= What to work on =
Determine how many lines of the entries that follow contain "nobody", and respond with that number alone.

-- -- --

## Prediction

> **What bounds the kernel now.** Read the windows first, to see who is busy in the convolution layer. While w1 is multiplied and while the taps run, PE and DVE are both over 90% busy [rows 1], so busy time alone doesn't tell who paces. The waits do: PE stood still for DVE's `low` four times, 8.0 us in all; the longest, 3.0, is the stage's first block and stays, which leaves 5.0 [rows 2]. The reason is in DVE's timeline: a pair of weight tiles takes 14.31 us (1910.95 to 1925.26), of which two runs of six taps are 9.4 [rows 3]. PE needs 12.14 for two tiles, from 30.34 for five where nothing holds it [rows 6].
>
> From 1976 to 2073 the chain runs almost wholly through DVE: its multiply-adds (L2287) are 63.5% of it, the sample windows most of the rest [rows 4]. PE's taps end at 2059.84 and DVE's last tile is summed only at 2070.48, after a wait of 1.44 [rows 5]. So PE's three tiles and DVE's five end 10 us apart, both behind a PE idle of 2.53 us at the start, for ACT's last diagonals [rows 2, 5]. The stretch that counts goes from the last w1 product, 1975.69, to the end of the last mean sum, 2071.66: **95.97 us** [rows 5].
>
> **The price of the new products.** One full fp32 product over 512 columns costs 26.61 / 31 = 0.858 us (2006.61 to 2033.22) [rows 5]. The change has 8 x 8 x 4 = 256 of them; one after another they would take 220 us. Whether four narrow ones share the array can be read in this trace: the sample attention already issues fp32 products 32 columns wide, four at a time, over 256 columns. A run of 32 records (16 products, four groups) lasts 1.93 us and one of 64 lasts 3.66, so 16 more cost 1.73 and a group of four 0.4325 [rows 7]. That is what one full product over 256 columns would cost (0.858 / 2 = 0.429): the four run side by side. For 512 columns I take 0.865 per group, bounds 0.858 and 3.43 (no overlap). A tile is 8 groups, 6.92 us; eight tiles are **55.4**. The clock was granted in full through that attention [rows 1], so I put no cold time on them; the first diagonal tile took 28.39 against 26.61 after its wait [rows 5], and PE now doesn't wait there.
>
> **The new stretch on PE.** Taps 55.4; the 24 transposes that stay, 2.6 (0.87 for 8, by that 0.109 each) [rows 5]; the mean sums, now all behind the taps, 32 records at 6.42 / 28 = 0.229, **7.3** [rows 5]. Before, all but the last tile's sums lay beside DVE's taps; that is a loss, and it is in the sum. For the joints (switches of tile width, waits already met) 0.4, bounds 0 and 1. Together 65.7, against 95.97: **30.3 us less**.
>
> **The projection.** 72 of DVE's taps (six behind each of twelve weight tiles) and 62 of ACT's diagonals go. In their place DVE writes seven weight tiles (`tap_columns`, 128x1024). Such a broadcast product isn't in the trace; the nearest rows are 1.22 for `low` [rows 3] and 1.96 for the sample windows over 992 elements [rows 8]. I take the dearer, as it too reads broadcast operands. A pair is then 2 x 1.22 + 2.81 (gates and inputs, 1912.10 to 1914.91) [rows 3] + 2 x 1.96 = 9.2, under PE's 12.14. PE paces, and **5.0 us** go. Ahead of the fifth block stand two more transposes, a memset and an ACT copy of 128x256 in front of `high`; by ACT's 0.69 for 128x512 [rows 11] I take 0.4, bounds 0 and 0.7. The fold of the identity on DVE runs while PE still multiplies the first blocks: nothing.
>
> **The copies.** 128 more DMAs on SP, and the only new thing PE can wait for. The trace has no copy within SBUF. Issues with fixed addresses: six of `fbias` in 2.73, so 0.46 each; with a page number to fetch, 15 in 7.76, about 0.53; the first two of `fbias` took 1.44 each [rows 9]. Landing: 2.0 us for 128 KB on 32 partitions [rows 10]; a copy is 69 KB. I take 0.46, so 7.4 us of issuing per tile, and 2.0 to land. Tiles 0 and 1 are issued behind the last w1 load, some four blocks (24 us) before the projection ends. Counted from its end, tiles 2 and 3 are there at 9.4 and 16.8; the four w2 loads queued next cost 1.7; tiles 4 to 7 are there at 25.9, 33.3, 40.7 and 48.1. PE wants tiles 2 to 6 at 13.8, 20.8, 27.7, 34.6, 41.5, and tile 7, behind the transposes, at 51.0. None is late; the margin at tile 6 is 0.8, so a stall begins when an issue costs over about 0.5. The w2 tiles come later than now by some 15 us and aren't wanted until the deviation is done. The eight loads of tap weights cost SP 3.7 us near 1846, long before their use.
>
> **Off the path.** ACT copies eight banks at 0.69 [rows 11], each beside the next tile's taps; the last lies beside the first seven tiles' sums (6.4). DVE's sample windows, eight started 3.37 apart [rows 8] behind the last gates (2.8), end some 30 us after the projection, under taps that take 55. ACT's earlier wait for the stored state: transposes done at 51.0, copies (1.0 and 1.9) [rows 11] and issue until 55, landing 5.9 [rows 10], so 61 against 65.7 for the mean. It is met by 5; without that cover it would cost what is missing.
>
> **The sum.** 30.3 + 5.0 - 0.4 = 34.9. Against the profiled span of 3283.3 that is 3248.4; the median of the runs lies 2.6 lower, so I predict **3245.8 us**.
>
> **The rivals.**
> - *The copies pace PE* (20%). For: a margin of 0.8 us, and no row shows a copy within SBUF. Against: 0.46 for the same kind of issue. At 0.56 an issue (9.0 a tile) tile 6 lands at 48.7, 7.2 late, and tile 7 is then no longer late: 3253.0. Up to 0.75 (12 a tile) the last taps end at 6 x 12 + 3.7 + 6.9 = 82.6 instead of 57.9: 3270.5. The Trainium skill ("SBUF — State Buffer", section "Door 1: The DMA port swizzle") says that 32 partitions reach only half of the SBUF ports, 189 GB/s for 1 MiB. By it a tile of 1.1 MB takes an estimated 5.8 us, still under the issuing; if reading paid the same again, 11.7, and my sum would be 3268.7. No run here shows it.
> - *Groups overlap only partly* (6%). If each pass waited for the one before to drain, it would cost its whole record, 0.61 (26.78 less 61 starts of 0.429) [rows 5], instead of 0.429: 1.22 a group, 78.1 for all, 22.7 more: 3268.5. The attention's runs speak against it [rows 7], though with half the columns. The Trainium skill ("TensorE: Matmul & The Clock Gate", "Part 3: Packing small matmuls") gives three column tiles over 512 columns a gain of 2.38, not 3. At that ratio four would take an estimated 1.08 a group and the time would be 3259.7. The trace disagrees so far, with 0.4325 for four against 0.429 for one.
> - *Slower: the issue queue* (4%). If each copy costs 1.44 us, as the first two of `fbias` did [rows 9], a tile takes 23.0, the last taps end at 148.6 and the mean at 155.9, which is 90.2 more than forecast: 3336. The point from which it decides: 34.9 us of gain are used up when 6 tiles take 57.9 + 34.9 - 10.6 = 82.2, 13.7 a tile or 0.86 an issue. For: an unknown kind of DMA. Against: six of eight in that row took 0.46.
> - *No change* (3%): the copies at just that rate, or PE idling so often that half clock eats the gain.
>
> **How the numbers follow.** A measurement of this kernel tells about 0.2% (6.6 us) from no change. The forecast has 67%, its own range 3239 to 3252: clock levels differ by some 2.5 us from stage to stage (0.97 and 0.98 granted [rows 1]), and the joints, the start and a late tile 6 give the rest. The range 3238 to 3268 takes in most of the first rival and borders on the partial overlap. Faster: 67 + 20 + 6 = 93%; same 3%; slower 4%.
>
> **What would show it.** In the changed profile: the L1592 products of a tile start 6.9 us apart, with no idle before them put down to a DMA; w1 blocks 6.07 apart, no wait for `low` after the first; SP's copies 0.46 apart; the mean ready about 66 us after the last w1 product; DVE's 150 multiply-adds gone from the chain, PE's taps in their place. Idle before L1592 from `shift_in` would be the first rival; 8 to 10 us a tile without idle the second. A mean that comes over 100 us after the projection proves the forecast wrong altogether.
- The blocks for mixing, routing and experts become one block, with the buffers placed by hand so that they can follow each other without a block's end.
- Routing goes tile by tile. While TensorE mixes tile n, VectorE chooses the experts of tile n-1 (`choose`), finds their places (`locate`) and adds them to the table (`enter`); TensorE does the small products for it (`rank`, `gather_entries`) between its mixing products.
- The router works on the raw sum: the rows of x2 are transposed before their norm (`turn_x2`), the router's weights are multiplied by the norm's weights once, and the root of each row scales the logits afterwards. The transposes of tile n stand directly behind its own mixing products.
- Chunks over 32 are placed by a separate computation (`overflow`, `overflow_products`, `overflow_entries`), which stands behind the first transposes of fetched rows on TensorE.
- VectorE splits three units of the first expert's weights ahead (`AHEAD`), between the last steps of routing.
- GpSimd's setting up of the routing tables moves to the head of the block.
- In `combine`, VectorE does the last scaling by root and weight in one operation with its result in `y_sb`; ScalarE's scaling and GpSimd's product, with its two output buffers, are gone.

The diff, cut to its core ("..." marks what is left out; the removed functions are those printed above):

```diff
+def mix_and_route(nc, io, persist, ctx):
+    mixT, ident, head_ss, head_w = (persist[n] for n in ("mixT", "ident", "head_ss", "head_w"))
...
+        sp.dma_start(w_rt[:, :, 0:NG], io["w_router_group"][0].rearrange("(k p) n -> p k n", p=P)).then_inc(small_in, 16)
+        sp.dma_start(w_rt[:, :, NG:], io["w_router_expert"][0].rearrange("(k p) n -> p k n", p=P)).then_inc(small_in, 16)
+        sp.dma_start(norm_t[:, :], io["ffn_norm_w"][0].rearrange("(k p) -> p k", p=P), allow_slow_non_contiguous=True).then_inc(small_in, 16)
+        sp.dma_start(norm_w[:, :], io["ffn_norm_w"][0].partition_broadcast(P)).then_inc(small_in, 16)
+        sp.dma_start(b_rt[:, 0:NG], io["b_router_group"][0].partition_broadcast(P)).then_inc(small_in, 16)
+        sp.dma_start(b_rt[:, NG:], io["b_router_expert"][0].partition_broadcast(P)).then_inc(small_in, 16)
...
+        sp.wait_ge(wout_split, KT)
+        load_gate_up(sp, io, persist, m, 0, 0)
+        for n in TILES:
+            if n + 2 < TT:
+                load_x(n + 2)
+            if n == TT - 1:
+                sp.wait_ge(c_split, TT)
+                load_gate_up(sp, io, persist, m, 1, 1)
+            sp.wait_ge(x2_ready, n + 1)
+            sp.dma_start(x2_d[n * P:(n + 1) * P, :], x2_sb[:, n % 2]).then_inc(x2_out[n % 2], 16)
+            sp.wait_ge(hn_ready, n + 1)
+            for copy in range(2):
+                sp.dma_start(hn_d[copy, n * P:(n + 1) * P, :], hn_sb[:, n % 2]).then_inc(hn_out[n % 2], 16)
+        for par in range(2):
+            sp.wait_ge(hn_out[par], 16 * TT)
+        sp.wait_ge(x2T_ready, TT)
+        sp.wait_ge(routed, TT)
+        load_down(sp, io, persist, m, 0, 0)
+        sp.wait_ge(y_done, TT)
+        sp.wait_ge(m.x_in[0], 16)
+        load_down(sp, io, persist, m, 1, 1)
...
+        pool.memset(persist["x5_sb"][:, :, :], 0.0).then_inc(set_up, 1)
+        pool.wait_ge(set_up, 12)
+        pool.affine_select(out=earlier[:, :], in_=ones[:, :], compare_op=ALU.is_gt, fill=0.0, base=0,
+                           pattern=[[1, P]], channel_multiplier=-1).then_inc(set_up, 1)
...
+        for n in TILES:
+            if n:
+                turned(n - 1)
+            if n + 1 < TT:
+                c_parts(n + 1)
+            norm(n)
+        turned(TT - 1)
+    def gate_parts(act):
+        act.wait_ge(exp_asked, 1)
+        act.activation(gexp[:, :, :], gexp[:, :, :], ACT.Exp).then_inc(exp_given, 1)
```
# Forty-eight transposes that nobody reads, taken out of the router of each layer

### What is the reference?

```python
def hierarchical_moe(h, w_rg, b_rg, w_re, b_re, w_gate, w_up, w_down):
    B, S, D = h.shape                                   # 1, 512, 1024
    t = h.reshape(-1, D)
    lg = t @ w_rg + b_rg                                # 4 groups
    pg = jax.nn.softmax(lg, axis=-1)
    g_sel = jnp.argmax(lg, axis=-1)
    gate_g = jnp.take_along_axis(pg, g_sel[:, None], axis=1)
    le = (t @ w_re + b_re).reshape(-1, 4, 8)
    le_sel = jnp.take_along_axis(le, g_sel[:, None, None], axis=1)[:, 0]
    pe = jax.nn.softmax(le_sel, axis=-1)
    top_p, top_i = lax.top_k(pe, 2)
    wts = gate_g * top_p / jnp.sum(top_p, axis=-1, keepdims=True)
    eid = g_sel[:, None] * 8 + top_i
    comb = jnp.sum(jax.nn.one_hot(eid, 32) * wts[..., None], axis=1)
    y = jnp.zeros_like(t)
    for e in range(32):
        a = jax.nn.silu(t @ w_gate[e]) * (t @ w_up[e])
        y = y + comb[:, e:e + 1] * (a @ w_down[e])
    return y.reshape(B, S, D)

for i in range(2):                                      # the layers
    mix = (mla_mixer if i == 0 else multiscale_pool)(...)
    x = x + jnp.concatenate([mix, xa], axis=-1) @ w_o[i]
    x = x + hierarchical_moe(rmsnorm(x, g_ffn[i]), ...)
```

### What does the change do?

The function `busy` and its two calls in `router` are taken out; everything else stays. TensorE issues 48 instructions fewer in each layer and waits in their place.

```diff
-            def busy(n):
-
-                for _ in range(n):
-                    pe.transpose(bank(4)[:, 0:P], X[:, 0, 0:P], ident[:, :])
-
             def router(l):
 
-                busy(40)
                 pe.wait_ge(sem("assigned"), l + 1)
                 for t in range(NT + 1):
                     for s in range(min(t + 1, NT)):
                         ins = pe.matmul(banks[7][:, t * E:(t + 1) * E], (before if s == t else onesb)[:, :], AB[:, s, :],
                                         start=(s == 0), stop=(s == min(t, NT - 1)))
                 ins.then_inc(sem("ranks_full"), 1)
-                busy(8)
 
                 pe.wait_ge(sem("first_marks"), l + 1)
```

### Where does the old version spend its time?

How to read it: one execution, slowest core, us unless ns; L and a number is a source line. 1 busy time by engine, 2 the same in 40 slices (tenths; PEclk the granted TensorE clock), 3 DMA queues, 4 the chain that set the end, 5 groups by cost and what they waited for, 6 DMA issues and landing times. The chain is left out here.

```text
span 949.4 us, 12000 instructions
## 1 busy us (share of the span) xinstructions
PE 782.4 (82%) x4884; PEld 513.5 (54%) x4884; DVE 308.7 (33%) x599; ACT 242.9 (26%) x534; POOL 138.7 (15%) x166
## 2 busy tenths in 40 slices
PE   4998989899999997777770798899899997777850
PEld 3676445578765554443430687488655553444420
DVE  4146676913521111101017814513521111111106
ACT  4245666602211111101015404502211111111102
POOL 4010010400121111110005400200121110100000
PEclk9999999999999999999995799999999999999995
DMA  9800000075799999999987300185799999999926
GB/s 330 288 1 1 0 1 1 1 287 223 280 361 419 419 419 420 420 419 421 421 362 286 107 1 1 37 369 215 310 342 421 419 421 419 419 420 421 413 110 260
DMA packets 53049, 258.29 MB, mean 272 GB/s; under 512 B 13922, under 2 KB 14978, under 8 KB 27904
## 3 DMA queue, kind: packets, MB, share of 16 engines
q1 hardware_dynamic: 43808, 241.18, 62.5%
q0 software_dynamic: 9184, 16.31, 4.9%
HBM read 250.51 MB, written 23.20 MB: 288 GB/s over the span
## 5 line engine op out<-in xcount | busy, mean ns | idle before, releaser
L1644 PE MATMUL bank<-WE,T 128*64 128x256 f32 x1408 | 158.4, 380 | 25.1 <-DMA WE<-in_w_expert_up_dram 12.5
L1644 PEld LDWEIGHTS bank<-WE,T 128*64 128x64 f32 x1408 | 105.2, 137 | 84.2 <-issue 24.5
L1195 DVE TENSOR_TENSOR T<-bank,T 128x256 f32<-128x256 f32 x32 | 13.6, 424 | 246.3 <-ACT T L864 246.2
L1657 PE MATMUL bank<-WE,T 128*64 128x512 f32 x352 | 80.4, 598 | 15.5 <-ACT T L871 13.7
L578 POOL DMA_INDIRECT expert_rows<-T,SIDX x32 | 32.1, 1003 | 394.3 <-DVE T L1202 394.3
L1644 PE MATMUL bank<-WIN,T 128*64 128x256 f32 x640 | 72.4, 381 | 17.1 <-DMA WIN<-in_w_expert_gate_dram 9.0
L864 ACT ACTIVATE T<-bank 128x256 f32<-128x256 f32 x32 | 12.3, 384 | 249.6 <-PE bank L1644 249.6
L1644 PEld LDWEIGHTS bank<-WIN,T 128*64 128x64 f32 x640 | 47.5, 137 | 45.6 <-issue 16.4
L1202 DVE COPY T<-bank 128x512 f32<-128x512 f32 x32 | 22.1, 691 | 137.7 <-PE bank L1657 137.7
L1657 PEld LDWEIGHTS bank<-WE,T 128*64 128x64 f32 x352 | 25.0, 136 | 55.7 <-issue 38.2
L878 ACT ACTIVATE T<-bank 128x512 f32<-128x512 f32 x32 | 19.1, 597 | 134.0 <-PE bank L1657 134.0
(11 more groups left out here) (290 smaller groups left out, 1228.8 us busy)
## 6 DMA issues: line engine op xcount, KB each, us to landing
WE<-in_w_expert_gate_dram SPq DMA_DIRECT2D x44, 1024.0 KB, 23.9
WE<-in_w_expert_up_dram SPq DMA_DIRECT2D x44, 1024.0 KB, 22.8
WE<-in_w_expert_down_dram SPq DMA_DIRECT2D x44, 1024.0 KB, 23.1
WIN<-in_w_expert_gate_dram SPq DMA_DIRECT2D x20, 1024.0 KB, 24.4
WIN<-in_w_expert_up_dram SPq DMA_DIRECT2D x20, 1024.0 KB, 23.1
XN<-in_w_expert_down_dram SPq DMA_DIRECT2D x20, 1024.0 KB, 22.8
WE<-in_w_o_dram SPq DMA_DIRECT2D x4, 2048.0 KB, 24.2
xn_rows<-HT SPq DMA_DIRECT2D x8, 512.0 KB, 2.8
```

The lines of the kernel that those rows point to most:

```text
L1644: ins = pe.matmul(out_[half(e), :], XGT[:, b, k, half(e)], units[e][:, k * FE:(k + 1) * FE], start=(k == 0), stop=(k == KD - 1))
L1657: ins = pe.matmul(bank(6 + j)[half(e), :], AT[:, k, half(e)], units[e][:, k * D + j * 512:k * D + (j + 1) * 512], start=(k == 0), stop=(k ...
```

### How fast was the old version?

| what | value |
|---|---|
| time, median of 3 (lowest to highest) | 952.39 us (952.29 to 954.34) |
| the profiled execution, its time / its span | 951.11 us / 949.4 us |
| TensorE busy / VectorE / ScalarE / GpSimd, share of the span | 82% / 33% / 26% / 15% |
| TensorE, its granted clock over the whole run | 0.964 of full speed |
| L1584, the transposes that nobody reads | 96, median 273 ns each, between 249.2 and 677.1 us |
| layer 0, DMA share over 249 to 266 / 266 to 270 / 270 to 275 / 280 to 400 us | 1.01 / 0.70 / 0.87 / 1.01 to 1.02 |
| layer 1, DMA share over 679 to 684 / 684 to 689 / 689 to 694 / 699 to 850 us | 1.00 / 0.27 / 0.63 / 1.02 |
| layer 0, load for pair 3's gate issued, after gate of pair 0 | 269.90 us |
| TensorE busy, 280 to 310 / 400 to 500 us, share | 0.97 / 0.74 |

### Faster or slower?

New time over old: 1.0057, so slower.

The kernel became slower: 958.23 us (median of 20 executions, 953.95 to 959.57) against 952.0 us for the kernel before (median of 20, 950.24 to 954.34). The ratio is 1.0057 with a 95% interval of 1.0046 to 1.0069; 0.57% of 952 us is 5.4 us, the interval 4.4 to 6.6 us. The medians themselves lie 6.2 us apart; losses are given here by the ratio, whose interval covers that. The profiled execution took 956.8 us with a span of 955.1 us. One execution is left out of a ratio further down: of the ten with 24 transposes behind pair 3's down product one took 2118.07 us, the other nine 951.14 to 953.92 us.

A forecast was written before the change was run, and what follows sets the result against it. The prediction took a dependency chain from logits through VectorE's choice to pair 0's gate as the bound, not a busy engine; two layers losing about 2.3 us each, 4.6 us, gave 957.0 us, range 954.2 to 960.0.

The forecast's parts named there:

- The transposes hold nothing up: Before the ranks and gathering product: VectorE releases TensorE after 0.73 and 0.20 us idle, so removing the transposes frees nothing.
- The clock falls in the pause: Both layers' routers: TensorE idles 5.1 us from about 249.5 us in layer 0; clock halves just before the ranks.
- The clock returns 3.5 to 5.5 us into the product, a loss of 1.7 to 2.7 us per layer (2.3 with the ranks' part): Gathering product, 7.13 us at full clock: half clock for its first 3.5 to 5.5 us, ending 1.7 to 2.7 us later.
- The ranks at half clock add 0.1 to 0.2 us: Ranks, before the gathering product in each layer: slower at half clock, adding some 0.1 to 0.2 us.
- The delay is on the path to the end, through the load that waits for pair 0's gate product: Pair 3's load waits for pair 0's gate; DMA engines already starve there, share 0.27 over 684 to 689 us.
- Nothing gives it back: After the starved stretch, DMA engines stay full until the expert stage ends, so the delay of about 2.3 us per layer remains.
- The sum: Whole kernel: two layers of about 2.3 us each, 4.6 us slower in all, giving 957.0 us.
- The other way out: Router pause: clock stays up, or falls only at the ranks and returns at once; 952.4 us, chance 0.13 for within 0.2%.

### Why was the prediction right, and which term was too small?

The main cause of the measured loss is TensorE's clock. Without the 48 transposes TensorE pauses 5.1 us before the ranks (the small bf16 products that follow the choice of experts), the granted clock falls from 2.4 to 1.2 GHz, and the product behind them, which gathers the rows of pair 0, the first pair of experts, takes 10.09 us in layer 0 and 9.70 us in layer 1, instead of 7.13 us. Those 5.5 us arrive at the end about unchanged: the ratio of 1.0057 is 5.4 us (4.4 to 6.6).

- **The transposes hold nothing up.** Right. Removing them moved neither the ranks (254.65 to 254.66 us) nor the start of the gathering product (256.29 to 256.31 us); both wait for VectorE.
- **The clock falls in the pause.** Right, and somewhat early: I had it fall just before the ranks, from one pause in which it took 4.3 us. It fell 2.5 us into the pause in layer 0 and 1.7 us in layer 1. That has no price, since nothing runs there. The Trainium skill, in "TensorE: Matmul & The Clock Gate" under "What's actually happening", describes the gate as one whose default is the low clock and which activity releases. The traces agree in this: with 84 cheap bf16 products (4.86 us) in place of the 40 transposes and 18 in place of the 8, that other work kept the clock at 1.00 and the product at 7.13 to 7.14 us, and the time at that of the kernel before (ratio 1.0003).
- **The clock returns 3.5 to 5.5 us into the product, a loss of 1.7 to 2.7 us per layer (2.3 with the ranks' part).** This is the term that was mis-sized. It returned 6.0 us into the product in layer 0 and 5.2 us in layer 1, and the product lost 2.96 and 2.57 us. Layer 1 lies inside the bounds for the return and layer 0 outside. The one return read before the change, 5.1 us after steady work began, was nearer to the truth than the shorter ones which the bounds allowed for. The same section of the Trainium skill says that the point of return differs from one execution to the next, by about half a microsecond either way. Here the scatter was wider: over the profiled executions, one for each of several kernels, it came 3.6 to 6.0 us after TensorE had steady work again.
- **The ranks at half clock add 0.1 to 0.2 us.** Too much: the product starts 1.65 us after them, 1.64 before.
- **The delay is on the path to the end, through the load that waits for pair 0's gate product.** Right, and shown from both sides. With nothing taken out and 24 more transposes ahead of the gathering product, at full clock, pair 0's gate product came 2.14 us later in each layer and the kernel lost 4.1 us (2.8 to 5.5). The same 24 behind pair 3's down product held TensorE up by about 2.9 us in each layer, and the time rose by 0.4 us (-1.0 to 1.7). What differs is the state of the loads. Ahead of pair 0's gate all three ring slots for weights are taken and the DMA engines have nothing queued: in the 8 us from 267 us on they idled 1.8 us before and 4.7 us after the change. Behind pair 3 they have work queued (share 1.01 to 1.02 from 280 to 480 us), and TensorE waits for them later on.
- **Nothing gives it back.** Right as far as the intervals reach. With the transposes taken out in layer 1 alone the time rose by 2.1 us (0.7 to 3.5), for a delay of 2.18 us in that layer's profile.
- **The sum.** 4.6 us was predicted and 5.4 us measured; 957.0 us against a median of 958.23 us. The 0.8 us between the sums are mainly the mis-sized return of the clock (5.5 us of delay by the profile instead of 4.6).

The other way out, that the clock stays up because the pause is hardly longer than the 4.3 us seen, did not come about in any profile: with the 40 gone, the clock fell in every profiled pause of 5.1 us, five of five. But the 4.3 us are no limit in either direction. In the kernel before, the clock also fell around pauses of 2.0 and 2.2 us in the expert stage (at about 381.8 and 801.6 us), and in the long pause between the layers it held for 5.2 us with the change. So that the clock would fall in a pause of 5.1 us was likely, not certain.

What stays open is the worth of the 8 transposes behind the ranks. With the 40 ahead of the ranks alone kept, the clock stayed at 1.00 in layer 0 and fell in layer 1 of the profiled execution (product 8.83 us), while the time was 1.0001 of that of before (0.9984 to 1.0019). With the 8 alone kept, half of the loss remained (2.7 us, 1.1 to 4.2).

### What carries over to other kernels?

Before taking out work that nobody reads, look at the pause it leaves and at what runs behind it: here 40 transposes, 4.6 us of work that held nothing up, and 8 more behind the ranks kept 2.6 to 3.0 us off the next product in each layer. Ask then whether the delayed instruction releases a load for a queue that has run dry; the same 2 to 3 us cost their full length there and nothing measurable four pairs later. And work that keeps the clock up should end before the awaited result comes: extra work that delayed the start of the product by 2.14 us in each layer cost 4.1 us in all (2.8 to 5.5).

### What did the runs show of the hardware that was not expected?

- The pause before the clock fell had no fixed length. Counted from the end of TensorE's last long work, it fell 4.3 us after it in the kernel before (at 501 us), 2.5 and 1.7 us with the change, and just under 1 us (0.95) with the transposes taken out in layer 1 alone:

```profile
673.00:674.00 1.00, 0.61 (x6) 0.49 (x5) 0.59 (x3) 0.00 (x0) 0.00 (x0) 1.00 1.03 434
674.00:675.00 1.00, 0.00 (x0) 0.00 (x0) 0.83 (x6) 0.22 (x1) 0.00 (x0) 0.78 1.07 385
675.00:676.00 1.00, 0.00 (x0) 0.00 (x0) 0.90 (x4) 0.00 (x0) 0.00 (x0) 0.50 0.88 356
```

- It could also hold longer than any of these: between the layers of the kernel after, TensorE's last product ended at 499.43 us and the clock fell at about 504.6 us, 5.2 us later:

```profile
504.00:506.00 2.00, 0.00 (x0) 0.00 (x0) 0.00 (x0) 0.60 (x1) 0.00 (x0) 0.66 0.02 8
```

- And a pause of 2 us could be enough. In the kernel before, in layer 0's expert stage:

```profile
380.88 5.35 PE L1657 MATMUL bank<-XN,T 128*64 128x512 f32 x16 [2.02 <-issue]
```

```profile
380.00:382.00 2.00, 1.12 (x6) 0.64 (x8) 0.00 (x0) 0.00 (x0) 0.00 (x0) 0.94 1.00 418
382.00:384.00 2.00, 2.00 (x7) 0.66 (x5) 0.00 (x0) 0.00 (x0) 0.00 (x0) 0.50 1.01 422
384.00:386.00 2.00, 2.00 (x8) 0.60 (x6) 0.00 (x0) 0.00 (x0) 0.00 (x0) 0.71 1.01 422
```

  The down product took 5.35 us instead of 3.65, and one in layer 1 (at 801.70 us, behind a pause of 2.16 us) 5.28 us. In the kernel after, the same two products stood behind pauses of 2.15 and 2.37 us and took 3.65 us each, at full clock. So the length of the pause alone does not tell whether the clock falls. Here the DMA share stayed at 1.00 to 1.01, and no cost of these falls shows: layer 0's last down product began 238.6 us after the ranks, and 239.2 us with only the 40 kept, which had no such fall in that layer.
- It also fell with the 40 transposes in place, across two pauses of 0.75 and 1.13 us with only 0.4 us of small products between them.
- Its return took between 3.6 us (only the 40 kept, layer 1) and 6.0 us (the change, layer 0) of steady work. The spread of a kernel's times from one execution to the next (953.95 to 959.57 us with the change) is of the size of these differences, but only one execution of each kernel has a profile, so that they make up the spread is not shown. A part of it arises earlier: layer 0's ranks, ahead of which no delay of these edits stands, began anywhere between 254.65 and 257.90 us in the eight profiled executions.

-- -- --

= Expected answer =
3